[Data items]
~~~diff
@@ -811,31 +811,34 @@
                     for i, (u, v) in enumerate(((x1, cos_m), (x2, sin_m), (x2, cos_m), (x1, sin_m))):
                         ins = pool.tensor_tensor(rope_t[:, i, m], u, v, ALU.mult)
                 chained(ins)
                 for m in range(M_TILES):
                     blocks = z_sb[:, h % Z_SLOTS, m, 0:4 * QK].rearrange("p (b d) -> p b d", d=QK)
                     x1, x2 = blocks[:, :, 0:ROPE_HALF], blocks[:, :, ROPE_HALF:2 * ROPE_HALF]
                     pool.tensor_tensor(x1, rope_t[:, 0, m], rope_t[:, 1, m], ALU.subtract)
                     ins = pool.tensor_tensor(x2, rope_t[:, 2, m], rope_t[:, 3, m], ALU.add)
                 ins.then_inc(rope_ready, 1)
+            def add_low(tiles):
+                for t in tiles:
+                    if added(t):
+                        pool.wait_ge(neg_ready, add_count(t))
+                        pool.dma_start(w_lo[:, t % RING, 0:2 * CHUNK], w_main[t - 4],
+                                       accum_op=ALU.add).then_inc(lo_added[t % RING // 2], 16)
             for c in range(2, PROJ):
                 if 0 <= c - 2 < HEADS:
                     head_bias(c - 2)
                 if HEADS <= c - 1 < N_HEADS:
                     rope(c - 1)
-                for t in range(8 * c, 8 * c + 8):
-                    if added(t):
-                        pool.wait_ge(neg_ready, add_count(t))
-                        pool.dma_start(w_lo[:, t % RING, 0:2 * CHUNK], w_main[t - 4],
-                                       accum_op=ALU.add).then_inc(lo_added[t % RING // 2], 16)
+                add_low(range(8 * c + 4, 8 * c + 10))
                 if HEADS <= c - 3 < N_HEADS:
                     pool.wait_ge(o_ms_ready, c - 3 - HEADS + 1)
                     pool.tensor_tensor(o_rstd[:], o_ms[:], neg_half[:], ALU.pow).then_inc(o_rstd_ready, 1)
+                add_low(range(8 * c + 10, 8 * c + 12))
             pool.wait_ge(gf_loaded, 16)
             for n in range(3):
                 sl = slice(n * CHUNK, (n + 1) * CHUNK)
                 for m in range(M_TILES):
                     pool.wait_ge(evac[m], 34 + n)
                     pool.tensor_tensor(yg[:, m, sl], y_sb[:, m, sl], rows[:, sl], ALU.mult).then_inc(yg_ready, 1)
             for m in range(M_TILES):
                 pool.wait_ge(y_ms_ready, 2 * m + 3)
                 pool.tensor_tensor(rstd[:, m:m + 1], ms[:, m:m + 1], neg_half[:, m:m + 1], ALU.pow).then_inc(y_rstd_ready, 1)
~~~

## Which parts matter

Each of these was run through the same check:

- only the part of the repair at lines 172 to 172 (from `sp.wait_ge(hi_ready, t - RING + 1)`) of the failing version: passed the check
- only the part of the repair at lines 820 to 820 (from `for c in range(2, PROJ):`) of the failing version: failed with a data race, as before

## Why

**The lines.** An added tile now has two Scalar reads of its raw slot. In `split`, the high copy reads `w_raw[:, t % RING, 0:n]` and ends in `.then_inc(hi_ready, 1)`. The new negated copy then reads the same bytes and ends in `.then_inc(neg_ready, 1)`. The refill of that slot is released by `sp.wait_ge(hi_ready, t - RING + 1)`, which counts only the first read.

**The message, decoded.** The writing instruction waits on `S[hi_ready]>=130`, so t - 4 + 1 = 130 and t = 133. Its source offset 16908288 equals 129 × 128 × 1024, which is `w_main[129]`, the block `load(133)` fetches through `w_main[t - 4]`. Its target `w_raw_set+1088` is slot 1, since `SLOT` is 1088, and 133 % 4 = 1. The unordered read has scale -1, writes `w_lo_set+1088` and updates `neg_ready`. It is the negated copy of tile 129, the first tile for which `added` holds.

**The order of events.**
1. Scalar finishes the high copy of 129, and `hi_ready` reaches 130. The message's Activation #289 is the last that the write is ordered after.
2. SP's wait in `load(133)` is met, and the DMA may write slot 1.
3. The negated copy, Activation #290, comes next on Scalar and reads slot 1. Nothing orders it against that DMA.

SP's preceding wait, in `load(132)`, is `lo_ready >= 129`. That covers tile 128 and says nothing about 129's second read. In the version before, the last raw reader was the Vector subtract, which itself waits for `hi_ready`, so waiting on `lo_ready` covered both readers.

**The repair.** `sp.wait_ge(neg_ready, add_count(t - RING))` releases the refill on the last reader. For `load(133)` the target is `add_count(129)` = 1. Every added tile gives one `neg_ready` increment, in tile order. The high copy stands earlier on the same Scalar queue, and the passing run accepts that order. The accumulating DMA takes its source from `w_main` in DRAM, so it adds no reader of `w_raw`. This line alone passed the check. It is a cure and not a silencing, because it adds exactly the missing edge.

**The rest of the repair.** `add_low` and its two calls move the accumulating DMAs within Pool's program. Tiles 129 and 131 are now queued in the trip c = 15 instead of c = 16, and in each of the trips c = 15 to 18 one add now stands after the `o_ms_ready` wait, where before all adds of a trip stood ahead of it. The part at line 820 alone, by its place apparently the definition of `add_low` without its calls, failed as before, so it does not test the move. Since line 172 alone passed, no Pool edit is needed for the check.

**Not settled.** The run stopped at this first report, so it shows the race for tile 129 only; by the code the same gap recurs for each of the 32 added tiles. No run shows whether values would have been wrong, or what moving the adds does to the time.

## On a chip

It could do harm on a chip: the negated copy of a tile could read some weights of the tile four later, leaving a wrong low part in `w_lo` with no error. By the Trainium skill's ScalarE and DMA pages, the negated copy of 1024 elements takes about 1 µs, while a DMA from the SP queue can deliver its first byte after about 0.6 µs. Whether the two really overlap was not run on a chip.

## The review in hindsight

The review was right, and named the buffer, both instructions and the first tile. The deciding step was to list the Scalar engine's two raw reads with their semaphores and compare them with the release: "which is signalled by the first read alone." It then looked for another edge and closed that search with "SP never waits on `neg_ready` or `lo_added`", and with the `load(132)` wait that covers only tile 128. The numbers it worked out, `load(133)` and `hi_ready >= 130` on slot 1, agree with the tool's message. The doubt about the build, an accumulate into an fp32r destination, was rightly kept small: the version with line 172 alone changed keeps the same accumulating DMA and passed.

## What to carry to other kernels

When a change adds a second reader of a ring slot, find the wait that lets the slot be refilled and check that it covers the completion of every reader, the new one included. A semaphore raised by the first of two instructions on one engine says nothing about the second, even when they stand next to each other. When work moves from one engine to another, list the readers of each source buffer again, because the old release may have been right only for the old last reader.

:: About this task ::
Your answer must be the lines above from the one containing "chained(ins)" to the one containing "x1, x2 = blocks[:, :, 0:ROPE_HALF], blocks[:, :, ROPE_HALF:2", both included, restated word for word.

:: Answer for the task ::
                 chained(ins)
                 for m in range(M_TILES):
                     blocks = z_sb[:, h % Z_SLOTS, m, 0:4 * QK].rearrange("p (b d) -> p b d", d=QK)
                     x1, x2 = blocks[:, :, 0:ROPE_HALF], blocks[:, :, ROPE_HALF:2 * ROPE_HALF]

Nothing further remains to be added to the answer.